··· Data for review ···

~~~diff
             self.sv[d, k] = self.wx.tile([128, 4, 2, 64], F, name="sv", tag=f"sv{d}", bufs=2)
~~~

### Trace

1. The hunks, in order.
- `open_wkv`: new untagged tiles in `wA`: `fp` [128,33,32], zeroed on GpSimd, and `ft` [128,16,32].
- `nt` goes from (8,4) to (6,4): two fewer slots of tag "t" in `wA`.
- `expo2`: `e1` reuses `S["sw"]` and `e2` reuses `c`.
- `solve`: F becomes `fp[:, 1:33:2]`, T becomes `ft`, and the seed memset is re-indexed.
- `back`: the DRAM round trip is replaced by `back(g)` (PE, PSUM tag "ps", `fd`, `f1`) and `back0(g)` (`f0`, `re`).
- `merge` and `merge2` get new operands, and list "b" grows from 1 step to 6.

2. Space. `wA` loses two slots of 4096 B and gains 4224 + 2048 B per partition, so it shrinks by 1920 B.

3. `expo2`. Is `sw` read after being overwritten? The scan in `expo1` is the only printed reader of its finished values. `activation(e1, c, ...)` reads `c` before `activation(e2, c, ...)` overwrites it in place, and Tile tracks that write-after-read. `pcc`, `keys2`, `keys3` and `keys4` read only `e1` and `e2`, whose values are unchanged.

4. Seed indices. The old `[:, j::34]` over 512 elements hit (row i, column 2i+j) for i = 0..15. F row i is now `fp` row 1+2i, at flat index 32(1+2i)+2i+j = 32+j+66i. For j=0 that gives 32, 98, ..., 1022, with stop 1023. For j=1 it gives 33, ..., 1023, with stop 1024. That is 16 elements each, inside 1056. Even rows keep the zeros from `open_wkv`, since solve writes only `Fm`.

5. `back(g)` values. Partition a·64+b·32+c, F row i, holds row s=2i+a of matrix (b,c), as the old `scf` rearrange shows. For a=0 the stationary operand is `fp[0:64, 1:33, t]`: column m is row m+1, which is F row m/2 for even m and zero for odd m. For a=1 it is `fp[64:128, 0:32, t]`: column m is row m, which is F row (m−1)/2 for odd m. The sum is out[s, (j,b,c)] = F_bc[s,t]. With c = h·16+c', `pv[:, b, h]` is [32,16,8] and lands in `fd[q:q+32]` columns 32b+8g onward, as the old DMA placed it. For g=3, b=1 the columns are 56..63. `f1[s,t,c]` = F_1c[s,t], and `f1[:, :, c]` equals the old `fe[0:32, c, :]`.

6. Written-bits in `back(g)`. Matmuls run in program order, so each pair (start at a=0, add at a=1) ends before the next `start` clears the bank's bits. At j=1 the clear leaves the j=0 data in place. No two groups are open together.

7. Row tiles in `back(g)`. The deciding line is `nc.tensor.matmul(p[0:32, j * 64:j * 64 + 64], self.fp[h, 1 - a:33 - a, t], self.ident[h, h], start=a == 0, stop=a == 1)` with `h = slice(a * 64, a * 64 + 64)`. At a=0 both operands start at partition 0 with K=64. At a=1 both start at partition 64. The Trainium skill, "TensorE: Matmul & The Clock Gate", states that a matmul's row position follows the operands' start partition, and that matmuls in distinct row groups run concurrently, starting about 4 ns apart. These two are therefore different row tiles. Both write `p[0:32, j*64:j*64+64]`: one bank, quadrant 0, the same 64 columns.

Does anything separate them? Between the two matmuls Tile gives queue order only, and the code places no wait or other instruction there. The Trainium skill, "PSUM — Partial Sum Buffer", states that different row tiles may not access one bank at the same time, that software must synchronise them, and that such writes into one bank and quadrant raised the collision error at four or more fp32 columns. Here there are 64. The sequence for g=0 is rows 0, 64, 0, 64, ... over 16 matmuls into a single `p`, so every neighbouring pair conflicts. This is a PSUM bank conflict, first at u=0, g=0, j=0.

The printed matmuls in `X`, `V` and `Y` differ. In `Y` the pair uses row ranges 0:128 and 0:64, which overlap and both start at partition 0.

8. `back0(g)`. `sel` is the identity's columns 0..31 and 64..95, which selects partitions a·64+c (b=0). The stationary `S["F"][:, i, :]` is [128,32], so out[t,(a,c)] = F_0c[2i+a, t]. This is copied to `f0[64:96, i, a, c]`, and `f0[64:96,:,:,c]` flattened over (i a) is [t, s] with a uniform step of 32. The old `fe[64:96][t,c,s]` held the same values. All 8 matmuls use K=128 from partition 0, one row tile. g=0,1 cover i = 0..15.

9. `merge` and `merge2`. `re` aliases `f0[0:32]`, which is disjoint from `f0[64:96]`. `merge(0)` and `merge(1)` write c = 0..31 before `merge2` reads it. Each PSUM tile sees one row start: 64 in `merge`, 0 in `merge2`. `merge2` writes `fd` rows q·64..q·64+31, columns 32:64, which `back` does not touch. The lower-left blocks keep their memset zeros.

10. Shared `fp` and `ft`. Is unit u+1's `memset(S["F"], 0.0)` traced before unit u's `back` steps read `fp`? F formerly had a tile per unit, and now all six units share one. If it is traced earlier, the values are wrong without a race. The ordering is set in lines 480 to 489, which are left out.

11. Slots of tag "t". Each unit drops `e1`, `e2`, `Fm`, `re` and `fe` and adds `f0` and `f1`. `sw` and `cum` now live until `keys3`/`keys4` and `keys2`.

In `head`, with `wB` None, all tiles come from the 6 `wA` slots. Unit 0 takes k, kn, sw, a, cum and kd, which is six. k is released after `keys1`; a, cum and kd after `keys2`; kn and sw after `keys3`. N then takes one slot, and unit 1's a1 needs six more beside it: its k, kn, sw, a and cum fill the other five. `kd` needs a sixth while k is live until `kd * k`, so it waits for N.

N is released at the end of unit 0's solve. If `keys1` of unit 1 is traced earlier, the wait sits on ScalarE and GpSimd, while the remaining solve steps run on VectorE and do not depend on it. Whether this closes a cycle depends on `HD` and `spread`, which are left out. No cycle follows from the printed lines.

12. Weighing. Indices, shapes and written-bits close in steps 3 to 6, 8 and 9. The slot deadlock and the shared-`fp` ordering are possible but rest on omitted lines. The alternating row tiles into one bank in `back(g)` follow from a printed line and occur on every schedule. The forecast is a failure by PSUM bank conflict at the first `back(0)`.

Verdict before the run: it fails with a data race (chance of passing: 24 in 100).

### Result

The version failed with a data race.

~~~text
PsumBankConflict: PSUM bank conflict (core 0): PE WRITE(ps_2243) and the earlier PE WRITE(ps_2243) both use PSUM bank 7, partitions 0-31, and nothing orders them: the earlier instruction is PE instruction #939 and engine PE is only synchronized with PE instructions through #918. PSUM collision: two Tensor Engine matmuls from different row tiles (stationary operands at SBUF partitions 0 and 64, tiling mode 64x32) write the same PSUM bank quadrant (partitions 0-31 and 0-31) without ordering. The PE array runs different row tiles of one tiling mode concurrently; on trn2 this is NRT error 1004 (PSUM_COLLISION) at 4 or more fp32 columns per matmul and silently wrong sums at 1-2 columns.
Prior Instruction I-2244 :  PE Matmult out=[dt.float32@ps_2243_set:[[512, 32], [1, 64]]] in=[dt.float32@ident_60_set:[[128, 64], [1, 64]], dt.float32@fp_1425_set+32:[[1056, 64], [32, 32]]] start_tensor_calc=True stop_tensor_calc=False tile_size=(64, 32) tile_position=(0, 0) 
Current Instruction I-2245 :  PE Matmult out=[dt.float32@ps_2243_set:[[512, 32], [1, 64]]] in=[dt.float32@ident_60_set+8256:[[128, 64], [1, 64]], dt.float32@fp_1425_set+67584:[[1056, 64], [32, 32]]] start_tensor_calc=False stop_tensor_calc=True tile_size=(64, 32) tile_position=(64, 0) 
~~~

···

## Requirement
Find every line in the records that has the word "merge". Copy those lines.

## Written answer
- `merge` and `merge2` get new operands, and list "b" grows from 1 step to 6.
9. `merge` and `merge2`. `re` aliases `f0[0:32]`, which is disjoint from `f0[64:96]`. `merge(0)` and `merge(1)` write c = 0..31 before `merge2` reads it. Each PSUM tile sees one row start: 64 in `merge`, 0 in `merge2`. `merge2` writes `fd` rows q·64..q·64+31, columns 32:64, which `back` does not touch. The lower-left blocks keep their memset zeros.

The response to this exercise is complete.